Work to complete => From the records below, transcribe exactly the lines that begin at the line with "- Output vector: head" and end at the line with "- Final phase: multiplies", both included.

Source material =>
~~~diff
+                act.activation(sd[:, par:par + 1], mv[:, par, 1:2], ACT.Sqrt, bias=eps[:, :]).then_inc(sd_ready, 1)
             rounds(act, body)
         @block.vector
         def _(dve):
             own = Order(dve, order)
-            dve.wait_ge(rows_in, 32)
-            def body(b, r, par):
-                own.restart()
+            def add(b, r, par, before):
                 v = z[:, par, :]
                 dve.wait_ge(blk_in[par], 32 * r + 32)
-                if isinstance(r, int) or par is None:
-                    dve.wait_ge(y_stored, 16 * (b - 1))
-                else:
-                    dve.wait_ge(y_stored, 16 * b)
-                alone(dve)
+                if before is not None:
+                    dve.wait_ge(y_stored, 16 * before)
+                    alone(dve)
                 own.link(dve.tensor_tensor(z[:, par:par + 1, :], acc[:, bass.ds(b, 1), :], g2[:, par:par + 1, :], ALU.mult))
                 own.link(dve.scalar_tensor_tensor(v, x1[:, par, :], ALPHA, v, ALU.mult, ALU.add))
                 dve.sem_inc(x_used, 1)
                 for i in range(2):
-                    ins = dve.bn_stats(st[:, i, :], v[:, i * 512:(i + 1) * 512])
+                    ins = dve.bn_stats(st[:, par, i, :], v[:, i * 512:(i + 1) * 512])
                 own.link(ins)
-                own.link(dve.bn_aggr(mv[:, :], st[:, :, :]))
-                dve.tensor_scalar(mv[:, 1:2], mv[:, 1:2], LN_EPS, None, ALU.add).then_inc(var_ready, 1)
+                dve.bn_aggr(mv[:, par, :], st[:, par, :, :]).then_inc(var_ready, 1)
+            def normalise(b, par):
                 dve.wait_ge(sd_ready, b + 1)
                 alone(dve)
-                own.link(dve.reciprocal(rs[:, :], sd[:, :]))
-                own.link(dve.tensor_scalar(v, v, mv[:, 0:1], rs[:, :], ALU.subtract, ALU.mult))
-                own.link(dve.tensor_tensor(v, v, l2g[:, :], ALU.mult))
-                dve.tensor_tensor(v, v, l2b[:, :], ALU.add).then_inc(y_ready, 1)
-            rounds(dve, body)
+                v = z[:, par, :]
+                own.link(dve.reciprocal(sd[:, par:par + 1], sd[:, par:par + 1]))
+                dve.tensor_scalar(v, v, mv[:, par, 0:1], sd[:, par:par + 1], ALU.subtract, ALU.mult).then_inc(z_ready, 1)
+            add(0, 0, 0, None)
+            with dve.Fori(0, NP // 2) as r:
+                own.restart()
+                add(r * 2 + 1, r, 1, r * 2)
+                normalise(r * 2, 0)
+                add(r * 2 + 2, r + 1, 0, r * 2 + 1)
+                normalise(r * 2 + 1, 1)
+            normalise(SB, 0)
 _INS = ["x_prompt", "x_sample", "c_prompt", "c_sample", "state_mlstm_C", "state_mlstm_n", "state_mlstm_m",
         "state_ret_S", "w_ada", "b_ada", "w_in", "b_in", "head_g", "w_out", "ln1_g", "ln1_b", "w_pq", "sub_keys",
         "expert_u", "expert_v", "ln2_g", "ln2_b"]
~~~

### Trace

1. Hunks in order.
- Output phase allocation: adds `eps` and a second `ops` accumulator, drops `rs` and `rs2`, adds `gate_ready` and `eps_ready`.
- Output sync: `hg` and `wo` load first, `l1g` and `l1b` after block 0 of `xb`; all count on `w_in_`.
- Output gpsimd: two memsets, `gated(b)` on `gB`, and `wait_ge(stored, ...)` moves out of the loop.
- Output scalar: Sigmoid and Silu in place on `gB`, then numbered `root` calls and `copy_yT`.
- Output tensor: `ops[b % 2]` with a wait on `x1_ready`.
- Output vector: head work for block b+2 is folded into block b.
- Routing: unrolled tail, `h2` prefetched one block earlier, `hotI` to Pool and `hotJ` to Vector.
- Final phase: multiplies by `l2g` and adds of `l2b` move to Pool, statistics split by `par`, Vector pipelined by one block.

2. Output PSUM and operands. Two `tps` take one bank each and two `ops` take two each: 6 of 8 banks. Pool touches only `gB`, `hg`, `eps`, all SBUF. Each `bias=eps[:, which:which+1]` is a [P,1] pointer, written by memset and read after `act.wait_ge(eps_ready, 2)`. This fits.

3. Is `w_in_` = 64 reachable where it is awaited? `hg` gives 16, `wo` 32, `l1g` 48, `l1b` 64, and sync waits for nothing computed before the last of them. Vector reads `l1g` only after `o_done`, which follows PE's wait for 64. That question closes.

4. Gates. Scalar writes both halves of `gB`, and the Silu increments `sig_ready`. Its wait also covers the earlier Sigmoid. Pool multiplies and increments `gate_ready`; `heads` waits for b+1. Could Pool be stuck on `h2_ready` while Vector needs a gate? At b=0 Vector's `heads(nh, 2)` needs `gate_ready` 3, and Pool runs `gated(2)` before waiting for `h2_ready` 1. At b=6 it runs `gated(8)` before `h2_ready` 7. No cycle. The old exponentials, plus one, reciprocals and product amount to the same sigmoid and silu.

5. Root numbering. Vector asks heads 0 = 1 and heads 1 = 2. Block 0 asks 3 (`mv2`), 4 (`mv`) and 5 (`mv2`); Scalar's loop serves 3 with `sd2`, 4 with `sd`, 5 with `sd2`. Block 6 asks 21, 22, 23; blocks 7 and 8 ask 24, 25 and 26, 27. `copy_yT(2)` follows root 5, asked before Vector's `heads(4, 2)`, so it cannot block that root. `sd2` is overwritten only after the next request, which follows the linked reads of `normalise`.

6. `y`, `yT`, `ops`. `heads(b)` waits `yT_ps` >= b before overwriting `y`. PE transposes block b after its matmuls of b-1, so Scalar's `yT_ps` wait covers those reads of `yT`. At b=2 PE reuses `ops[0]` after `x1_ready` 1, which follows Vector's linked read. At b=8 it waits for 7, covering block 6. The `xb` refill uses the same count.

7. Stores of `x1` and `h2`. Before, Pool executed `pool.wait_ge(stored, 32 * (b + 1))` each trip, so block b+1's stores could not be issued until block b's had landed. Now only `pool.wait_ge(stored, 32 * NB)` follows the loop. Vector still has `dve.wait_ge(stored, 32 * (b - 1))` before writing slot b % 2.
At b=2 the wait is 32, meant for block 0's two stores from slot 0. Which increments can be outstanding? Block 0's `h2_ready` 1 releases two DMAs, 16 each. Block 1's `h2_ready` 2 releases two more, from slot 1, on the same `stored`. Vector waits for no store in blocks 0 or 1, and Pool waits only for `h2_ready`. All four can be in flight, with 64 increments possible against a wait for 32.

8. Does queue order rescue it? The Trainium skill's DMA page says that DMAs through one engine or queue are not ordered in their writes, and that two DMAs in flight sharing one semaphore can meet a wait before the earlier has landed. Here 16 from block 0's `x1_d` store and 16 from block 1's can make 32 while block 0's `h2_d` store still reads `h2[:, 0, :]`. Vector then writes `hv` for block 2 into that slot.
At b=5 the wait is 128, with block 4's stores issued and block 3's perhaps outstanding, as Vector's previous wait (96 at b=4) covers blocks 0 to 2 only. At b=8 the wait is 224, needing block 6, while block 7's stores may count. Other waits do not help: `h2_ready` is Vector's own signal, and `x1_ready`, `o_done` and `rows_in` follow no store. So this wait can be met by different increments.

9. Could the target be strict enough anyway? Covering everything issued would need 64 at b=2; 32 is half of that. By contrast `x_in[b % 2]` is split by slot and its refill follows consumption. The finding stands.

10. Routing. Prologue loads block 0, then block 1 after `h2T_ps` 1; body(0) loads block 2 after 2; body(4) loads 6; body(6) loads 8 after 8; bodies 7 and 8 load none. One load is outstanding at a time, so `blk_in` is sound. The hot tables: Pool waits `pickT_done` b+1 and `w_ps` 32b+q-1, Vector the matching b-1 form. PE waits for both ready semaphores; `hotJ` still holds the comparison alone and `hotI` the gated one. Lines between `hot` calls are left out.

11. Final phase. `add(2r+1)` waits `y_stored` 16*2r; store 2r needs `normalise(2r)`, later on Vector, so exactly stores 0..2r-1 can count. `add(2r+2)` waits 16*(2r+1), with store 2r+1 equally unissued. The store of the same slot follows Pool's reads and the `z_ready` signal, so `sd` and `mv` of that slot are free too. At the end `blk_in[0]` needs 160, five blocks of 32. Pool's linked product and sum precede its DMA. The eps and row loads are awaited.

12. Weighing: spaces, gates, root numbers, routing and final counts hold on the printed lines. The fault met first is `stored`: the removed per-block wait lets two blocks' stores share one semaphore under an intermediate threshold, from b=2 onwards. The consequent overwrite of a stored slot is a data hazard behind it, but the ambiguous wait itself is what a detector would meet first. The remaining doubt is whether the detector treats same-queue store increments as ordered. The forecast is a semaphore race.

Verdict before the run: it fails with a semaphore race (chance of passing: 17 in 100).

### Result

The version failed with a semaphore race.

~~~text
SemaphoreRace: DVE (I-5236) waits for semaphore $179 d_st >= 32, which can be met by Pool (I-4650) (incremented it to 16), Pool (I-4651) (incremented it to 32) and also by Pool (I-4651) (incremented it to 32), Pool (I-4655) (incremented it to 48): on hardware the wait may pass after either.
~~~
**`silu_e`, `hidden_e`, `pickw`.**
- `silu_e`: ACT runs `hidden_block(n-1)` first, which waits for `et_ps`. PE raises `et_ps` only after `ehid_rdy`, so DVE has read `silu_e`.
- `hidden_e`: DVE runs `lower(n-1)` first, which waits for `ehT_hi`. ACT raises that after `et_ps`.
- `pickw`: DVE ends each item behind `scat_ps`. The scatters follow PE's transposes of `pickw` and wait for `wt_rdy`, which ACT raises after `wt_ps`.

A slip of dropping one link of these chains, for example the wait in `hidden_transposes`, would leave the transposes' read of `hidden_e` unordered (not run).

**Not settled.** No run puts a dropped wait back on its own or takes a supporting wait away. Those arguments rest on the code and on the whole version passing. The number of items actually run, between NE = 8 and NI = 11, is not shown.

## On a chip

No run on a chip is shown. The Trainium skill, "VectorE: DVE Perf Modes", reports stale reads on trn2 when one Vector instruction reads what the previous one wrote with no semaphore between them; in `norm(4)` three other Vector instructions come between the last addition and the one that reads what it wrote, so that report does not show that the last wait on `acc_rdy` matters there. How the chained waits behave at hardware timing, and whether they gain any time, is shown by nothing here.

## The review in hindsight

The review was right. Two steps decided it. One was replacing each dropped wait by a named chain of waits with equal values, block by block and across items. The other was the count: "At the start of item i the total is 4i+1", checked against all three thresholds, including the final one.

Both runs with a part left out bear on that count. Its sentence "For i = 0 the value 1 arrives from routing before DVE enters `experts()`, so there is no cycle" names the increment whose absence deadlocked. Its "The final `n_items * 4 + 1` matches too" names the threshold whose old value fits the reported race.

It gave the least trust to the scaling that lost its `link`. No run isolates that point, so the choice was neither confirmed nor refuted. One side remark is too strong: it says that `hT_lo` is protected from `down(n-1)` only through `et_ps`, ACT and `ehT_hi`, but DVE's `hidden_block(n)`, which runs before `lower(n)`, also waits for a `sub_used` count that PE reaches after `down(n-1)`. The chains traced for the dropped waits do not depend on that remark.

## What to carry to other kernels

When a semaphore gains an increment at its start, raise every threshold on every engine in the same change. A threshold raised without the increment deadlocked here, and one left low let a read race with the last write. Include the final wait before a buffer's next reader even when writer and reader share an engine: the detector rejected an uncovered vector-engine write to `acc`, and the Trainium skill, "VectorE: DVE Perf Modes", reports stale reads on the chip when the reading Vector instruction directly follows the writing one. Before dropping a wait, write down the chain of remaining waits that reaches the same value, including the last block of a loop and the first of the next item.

Problem solution =>
- Output vector: head work for block b+2 is folded into block b.
- Routing: unrolled tail, `h2` prefetched one block earlier, `hotI` to Pool and `hotJ` to Vector.
- Final phase: multiplies by `l2g` and adds of `l2b` move to Pool, statistics split by `par`, Vector pipelined by one block.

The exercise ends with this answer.